Dataset excerpts
──────────
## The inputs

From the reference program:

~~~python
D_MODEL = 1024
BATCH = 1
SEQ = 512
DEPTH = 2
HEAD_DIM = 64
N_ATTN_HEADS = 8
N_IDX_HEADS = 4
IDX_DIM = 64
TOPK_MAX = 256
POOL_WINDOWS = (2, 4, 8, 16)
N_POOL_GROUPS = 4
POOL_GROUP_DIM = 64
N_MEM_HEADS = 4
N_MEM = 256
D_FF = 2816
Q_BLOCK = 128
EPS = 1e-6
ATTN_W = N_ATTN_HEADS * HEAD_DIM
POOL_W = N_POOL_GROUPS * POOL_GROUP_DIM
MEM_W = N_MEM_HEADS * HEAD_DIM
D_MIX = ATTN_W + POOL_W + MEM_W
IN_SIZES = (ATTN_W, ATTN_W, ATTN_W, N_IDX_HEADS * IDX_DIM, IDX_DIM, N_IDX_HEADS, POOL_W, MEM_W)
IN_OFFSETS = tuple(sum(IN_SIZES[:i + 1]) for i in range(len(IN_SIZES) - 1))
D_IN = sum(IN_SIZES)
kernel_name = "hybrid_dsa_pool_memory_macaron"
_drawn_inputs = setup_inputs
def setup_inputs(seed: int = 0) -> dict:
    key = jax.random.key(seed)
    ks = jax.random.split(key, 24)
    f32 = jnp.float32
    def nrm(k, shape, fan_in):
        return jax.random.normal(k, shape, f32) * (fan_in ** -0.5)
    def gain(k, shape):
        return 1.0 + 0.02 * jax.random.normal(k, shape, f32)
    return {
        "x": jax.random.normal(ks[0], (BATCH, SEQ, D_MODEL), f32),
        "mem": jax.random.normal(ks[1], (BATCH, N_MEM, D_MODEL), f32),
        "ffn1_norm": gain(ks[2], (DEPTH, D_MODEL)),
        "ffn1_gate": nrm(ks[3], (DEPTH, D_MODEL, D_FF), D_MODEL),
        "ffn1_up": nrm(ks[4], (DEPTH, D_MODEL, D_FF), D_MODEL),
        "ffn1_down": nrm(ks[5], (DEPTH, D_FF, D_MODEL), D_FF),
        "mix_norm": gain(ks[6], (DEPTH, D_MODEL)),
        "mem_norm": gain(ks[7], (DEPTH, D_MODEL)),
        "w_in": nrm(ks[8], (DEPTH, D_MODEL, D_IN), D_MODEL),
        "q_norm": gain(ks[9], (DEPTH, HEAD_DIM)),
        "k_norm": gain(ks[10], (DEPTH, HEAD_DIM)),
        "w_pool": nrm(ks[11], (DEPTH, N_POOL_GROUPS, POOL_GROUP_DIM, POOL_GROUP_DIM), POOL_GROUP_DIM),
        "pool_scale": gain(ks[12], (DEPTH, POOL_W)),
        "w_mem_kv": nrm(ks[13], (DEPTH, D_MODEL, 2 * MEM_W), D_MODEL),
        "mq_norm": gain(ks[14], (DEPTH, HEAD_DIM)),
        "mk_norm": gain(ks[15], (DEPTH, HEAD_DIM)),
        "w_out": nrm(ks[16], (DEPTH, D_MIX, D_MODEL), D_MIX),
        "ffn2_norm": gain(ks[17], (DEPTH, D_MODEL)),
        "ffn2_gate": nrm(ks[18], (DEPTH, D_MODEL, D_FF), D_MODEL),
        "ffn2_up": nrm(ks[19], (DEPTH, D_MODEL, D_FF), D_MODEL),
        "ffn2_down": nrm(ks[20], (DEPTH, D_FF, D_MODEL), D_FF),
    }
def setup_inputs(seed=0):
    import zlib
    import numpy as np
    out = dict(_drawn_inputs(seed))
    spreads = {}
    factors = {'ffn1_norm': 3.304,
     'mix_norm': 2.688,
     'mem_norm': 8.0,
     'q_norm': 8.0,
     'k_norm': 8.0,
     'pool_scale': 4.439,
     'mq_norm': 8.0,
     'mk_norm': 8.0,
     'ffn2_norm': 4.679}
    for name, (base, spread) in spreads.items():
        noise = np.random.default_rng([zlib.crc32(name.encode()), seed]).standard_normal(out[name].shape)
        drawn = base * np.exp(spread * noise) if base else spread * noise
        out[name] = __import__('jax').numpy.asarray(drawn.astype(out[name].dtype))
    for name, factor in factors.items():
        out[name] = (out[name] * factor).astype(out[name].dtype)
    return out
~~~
──────────
» To do:
Give the count of lines above that include the word "noise", stating no other information.

» Written response:
2